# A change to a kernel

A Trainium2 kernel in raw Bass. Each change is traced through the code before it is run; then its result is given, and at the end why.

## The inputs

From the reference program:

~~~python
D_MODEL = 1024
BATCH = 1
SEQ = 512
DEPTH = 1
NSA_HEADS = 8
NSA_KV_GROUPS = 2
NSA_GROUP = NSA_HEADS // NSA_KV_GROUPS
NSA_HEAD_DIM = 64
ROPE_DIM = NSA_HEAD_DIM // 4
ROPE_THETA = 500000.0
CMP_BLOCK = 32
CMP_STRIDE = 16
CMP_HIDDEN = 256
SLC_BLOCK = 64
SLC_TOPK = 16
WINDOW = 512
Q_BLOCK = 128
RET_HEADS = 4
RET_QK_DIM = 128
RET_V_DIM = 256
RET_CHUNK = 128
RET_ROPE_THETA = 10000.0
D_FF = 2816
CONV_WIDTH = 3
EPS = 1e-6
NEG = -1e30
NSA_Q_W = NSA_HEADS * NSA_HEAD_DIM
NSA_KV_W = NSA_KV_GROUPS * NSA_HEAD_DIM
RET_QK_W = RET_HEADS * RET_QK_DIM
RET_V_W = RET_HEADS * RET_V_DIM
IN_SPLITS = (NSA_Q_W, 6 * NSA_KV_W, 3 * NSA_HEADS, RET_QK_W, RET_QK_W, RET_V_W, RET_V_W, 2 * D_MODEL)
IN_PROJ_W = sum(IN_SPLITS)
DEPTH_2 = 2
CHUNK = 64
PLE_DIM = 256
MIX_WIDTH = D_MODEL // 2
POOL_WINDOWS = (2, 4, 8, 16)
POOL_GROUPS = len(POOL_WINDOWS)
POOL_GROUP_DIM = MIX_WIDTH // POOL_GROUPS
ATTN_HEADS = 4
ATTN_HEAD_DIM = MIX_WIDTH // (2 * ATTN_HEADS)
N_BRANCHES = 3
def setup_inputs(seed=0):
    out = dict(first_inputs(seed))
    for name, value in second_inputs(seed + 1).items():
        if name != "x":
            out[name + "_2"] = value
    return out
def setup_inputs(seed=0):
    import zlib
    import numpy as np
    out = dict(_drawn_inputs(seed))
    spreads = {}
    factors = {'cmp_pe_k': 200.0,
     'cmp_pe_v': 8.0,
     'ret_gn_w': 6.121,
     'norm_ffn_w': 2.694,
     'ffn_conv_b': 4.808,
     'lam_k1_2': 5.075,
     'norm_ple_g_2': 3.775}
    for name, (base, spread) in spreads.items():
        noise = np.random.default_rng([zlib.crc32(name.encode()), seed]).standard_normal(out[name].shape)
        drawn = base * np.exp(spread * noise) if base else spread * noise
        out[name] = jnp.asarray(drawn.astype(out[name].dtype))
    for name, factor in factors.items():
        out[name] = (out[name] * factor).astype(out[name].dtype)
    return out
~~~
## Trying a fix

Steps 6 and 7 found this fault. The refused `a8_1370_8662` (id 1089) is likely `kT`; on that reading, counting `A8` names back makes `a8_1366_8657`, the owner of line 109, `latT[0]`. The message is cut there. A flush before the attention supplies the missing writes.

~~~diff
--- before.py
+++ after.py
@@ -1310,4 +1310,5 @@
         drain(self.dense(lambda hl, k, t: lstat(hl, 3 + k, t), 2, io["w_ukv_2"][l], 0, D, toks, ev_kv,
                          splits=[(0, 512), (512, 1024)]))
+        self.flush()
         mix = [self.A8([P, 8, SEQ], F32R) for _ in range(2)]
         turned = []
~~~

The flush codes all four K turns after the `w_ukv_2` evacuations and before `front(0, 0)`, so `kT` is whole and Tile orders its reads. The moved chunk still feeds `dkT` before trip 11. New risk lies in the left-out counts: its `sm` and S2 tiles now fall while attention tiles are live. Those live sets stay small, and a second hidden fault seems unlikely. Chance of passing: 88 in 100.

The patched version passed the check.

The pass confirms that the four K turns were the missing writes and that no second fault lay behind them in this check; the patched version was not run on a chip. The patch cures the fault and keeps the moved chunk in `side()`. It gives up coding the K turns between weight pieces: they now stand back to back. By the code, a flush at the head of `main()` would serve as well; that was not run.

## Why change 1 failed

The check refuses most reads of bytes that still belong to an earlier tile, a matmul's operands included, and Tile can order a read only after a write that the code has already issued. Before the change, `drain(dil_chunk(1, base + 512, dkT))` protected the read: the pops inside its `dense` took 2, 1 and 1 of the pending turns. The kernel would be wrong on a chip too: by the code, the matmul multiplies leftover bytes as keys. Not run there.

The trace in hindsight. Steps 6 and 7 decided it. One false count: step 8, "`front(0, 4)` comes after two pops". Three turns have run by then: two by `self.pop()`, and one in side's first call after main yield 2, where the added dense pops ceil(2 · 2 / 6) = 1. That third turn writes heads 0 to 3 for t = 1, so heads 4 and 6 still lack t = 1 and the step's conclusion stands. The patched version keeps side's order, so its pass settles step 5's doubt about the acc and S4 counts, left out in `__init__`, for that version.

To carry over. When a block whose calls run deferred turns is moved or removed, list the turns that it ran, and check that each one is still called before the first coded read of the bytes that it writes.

************

* [Activity]
Would you print exactly the lines from the first line of the entries above through the line that has "NSA_Q_W = NSA_HEADS * NSA_HEAD_DIM", both included, and stop there?

* [Exercise response]
# A change to a kernel

A Trainium2 kernel in raw Bass. Each change is traced through the code before it is run; then its result is given, and at the end why.

## The inputs

From the reference program:

~~~python
D_MODEL = 1024
BATCH = 1
SEQ = 512
DEPTH = 1
NSA_HEADS = 8
NSA_KV_GROUPS = 2
NSA_GROUP = NSA_HEADS // NSA_KV_GROUPS
NSA_HEAD_DIM = 64
ROPE_DIM = NSA_HEAD_DIM // 4
ROPE_THETA = 500000.0
CMP_BLOCK = 32
CMP_STRIDE = 16
CMP_HIDDEN = 256
SLC_BLOCK = 64
SLC_TOPK = 16
WINDOW = 512
Q_BLOCK = 128
RET_HEADS = 4
RET_QK_DIM = 128
RET_V_DIM = 256
RET_CHUNK = 128
RET_ROPE_THETA = 10000.0
D_FF = 2816
CONV_WIDTH = 3
EPS = 1e-6
NEG = -1e30
NSA_Q_W = NSA_HEADS * NSA_HEAD_DIM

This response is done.